Assignment: Repeat each line, word for word, from the one containing "DSA_HEADS = 4" through the last line of the entries, and include no other output.

Data extracts:
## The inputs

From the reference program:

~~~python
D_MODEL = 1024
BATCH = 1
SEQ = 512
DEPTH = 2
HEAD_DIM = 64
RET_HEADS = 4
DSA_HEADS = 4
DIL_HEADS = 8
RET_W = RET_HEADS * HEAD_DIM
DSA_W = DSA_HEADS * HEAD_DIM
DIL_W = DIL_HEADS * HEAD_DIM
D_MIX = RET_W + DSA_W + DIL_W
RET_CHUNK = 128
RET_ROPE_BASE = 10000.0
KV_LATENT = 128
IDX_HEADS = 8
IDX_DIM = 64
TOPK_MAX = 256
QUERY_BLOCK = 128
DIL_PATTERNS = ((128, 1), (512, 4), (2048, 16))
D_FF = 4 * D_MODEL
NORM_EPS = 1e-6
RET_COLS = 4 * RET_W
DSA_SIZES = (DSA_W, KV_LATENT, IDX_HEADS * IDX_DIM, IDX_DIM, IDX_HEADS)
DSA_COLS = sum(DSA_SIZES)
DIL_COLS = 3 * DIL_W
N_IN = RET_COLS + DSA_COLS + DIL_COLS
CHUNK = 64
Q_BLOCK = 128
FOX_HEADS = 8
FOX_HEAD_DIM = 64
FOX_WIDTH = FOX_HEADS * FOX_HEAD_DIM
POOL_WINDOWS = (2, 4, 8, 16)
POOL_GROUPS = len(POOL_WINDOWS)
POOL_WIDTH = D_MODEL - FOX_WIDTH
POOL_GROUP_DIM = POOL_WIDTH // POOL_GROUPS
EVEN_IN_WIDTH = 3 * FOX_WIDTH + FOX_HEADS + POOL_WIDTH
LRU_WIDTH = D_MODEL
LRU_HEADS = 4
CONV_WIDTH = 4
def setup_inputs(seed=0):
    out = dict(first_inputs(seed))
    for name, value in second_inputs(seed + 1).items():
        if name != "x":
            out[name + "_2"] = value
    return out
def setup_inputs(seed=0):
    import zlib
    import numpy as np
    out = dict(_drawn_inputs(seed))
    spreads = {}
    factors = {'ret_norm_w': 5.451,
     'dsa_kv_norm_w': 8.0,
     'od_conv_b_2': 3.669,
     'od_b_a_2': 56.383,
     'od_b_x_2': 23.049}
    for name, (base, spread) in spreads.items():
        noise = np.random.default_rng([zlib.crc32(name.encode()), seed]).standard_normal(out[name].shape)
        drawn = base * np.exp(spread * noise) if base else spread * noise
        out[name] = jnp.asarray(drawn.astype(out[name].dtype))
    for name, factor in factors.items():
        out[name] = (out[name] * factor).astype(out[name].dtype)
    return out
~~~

Solution for this task:
DSA_HEADS = 4
DIL_HEADS = 8
RET_W = RET_HEADS * HEAD_DIM
DSA_W = DSA_HEADS * HEAD_DIM
DIL_W = DIL_HEADS * HEAD_DIM
D_MIX = RET_W + DSA_W + DIL_W
RET_CHUNK = 128
RET_ROPE_BASE = 10000.0
KV_LATENT = 128
IDX_HEADS = 8
IDX_DIM = 64
TOPK_MAX = 256
QUERY_BLOCK = 128
DIL_PATTERNS = ((128, 1), (512, 4), (2048, 16))
D_FF = 4 * D_MODEL
NORM_EPS = 1e-6
RET_COLS = 4 * RET_W
DSA_SIZES = (DSA_W, KV_LATENT, IDX_HEADS * IDX_DIM, IDX_DIM, IDX_HEADS)
DSA_COLS = sum(DSA_SIZES)
DIL_COLS = 3 * DIL_W
N_IN = RET_COLS + DSA_COLS + DIL_COLS
CHUNK = 64
Q_BLOCK = 128
FOX_HEADS = 8
FOX_HEAD_DIM = 64
FOX_WIDTH = FOX_HEADS * FOX_HEAD_DIM
POOL_WINDOWS = (2, 4, 8, 16)
POOL_GROUPS = len(POOL_WINDOWS)
POOL_WIDTH = D_MODEL - FOX_WIDTH
POOL_GROUP_DIM = POOL_WIDTH // POOL_GROUPS
EVEN_IN_WIDTH = 3 * FOX_WIDTH + FOX_HEADS + POOL_WIDTH
LRU_WIDTH = D_MODEL
LRU_HEADS = 4
CONV_WIDTH = 4
def setup_inputs(seed=0):
    out = dict(first_inputs(seed))
    for name, value in second_inputs(seed + 1).items():
        if name != "x":
            out[name + "_2"] = value
    return out
def setup_inputs(seed=0):
    import zlib
    import numpy as np
    out = dict(_drawn_inputs(seed))
    spreads = {}
    factors = {'ret_norm_w': 5.451,
     'dsa_kv_norm_w': 8.0,
     'od_conv_b_2': 3.669,
     'od_b_a_2': 56.383,
     'od_b_x_2': 23.049}
    for name, (base, spread) in spreads.items():
        noise = np.random.default_rng([zlib.crc32(name.encode()), seed]).standard_normal(out[name].shape)
        drawn = base * np.exp(spread * noise) if base else spread * noise
        out[name] = jnp.asarray(drawn.astype(out[name].dtype))
    for name, factor in factors.items():
        out[name] = (out[name] * factor).astype(out[name].dtype)
    return out
~~~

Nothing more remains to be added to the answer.